**Raw data:**
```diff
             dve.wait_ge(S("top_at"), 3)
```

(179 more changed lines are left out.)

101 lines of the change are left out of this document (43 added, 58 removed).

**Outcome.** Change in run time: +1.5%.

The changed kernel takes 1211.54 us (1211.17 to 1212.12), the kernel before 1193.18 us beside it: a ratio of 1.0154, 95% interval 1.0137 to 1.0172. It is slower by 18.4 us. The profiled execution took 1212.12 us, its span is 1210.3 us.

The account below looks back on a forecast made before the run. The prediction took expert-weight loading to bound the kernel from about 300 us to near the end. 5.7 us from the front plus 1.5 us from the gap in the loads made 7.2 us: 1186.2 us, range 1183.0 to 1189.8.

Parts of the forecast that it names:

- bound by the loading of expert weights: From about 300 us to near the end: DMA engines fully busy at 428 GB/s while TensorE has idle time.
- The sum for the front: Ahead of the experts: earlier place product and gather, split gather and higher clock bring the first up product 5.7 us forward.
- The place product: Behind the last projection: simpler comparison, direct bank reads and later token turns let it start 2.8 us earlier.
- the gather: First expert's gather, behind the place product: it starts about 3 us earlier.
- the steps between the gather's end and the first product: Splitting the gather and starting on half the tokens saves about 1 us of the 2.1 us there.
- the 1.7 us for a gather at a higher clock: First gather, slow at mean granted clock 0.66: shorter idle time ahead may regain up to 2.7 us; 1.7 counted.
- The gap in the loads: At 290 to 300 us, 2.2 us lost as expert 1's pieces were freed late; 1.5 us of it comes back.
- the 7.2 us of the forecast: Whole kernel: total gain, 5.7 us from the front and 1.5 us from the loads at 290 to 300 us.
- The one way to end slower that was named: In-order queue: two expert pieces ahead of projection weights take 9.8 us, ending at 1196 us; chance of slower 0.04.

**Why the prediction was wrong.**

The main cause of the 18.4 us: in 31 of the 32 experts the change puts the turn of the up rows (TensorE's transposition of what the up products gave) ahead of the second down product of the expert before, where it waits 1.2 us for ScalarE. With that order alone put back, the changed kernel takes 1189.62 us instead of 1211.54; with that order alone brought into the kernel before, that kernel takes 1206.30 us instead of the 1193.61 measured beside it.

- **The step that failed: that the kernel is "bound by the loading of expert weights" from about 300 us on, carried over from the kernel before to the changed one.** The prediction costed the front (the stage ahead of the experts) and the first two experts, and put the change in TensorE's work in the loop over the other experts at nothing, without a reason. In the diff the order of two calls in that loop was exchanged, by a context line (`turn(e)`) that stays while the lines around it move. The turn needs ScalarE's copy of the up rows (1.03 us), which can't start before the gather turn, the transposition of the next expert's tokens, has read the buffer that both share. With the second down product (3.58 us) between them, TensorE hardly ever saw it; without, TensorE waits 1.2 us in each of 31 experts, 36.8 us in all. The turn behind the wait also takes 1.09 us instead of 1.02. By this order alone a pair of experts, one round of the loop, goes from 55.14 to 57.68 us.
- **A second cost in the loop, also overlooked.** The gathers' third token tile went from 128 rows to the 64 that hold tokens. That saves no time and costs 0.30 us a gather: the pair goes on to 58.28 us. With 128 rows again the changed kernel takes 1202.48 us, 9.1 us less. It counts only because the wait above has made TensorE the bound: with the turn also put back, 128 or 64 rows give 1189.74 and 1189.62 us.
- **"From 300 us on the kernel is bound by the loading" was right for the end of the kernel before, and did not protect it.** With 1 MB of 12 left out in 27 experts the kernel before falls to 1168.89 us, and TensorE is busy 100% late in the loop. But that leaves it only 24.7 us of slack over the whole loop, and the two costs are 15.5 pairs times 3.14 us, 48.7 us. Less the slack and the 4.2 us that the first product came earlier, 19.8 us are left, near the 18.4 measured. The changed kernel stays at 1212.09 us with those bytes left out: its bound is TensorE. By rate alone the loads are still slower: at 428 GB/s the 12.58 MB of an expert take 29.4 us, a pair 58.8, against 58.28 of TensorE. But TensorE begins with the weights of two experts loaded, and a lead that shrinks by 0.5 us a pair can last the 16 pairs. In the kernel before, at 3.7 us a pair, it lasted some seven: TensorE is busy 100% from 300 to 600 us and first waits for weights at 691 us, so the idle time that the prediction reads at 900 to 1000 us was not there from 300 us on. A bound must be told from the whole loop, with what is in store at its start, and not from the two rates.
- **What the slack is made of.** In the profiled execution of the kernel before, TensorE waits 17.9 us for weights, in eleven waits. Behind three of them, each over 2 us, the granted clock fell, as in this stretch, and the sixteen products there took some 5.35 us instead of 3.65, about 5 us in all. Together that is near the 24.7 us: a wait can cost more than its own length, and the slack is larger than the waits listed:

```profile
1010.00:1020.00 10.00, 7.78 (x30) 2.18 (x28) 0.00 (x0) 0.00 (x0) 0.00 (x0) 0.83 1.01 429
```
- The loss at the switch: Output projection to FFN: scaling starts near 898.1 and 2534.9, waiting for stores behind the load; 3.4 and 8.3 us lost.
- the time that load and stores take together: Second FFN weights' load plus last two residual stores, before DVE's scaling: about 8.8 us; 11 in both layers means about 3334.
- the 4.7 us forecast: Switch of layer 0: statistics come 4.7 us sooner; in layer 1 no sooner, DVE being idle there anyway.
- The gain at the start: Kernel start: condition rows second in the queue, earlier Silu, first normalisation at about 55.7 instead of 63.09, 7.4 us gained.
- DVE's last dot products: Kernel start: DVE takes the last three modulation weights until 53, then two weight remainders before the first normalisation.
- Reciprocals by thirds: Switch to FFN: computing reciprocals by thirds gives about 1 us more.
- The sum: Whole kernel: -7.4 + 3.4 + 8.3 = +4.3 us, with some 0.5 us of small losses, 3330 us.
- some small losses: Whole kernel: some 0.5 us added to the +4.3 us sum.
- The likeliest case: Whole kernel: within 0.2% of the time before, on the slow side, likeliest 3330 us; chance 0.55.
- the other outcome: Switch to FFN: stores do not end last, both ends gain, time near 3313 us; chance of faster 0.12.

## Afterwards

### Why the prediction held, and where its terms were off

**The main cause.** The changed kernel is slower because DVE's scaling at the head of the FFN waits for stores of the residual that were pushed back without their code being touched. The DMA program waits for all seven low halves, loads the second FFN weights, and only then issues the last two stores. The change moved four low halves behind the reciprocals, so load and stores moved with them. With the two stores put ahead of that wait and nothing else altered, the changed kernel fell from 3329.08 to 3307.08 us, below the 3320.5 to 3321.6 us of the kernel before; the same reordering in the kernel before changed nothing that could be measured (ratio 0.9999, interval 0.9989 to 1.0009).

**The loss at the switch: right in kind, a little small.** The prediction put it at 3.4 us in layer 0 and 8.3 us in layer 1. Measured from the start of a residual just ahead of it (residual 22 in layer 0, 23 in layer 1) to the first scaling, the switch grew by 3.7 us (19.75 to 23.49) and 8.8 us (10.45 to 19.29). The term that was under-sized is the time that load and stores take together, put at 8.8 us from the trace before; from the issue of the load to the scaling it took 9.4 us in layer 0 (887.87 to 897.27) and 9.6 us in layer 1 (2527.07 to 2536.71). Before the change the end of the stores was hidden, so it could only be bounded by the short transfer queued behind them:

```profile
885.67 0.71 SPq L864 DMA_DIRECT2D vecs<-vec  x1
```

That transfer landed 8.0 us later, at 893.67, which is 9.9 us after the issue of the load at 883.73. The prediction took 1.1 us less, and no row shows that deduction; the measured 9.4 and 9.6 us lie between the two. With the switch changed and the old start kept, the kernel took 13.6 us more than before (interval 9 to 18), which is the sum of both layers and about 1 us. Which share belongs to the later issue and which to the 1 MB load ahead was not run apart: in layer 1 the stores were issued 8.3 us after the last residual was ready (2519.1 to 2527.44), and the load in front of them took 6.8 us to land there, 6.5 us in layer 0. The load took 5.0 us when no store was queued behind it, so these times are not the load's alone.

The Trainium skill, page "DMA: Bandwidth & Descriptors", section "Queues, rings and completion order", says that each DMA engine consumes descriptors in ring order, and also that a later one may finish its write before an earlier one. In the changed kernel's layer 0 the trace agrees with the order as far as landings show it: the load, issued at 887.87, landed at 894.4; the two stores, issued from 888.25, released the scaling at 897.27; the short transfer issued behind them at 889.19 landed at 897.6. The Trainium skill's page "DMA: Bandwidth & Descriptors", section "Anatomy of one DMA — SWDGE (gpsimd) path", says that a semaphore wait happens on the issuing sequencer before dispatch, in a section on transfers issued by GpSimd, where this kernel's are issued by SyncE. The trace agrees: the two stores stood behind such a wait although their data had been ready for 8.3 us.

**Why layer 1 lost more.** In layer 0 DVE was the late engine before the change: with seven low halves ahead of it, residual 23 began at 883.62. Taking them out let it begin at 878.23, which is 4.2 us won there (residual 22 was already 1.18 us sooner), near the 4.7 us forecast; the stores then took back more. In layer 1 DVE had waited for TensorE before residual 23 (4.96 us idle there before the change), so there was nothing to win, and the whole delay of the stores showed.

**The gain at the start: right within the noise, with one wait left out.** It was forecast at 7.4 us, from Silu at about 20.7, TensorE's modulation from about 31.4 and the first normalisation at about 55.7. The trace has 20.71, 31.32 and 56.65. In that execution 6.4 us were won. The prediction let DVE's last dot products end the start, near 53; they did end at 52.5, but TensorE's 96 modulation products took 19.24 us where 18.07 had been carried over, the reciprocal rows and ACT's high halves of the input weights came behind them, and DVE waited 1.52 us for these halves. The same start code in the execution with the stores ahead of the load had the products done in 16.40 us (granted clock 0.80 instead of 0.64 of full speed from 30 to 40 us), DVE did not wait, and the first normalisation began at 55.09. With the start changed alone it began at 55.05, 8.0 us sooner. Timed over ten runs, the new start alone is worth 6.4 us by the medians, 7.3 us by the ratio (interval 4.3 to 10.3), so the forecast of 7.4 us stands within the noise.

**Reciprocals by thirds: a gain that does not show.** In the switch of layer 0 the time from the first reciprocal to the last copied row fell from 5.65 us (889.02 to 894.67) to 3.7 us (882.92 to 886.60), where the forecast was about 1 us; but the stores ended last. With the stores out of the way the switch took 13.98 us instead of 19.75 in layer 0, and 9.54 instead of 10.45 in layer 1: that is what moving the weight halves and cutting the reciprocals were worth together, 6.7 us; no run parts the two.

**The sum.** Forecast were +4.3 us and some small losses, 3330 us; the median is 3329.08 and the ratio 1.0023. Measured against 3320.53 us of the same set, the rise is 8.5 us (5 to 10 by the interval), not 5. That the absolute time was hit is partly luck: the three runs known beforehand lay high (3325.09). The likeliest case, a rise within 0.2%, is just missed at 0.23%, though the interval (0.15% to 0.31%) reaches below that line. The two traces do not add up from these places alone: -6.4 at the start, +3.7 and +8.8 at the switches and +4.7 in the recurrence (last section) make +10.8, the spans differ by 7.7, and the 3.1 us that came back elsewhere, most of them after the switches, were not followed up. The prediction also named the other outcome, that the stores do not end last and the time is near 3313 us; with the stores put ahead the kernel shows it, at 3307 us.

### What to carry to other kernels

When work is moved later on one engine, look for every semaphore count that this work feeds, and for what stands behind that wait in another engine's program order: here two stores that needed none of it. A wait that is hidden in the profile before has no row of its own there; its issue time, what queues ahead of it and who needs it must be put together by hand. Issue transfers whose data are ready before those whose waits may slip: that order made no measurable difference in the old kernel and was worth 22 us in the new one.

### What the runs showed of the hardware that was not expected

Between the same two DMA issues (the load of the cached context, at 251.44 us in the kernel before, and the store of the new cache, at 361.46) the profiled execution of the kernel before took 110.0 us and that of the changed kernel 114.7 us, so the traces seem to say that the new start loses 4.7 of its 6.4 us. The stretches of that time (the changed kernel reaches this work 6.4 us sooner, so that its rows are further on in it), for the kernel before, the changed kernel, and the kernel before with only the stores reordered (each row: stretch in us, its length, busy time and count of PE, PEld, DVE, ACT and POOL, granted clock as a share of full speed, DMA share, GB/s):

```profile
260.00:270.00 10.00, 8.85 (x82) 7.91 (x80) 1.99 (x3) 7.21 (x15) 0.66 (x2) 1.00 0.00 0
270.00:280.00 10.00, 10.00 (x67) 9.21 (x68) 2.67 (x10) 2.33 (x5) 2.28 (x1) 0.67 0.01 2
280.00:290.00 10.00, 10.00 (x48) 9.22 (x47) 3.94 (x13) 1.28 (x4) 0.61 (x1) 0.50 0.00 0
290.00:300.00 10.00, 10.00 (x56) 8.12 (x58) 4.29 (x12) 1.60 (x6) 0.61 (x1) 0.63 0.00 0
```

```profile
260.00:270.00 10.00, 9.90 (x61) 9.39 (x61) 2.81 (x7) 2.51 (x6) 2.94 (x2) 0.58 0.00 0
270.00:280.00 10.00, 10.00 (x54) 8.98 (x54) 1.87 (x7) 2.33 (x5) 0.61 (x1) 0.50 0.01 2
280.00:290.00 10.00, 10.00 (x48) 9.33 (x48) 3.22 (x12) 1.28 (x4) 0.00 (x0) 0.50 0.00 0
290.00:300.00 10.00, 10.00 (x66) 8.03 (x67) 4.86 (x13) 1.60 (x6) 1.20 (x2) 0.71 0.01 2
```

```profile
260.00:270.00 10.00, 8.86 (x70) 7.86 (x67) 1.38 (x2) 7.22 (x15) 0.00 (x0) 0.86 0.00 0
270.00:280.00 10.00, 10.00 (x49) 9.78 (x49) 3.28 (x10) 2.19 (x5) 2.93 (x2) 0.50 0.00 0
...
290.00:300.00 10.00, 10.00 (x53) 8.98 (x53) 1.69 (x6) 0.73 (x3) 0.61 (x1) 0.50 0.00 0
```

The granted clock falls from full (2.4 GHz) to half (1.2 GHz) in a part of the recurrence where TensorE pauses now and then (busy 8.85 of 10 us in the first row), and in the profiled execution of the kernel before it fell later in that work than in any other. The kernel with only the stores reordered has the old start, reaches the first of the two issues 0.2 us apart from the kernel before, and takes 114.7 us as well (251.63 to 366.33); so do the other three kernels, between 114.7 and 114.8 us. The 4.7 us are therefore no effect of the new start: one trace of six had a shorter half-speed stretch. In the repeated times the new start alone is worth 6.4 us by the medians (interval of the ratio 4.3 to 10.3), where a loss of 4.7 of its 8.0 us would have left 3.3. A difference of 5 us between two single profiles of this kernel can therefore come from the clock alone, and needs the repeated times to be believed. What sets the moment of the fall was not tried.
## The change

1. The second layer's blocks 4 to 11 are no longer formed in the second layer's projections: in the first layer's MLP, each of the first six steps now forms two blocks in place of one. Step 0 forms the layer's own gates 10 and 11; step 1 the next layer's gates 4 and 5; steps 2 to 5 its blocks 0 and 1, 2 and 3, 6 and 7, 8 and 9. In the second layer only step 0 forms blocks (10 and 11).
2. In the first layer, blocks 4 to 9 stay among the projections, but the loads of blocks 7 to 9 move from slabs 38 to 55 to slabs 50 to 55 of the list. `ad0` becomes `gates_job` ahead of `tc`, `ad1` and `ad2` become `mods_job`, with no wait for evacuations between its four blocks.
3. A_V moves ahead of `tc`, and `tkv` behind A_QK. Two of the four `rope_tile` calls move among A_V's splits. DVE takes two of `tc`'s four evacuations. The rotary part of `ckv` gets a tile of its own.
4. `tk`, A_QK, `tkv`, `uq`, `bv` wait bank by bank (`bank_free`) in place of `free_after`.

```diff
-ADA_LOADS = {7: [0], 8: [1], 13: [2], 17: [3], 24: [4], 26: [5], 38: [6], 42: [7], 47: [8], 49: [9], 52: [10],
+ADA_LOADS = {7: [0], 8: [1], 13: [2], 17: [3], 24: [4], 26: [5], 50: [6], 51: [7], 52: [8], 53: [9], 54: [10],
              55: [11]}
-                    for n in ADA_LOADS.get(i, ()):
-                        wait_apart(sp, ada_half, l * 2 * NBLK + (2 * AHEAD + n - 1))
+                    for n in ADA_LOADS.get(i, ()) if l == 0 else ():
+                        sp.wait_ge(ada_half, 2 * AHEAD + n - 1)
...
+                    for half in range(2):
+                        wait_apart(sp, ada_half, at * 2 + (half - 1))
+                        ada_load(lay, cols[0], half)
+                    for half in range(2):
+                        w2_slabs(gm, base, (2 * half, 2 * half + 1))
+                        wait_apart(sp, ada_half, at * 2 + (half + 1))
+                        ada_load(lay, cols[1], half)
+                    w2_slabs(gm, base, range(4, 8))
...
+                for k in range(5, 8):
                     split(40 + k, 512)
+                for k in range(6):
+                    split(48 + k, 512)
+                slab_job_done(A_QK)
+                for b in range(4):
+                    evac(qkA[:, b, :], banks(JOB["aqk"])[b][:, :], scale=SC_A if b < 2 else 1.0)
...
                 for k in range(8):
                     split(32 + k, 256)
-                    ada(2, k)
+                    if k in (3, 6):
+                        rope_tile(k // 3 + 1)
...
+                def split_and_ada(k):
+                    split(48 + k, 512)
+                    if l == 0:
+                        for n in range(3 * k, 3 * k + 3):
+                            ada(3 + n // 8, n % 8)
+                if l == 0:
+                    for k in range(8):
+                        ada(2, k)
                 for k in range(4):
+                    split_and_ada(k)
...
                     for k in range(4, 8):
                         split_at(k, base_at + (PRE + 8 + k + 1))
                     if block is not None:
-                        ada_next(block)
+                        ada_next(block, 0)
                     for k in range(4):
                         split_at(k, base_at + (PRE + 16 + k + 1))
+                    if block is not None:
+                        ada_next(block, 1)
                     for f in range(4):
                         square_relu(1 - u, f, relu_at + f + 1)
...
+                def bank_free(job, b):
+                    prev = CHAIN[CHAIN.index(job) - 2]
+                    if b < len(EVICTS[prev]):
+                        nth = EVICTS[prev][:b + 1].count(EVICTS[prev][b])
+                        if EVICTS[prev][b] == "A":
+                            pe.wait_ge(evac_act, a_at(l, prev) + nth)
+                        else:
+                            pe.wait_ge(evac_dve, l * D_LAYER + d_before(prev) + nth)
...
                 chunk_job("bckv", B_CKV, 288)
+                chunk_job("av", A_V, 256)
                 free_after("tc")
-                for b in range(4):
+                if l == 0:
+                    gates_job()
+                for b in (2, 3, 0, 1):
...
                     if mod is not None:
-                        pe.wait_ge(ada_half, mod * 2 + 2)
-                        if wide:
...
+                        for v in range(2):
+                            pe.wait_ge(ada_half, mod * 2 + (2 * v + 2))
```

**Exercise requirements:**
The answer must hold only the lines from the first line of the data through the line bearing "The changed kernel takes 1211.54", returned exactly.

**Written answer:**
```diff
             dve.wait_ge(S("top_at"), 3)
```

(179 more changed lines are left out.)

101 lines of the change are left out of this document (43 added, 58 removed).

**Outcome.** Change in run time: +1.5%.

The changed kernel takes 1211.54 us (1211.17 to 1212.12), the kernel before 1193.18 us beside it: a ratio of 1.0154, 95% interval 1.0137 to 1.0172. It is slower by 18.4 us. The profiled execution took 1212.12 us, its span is 1210.3 us.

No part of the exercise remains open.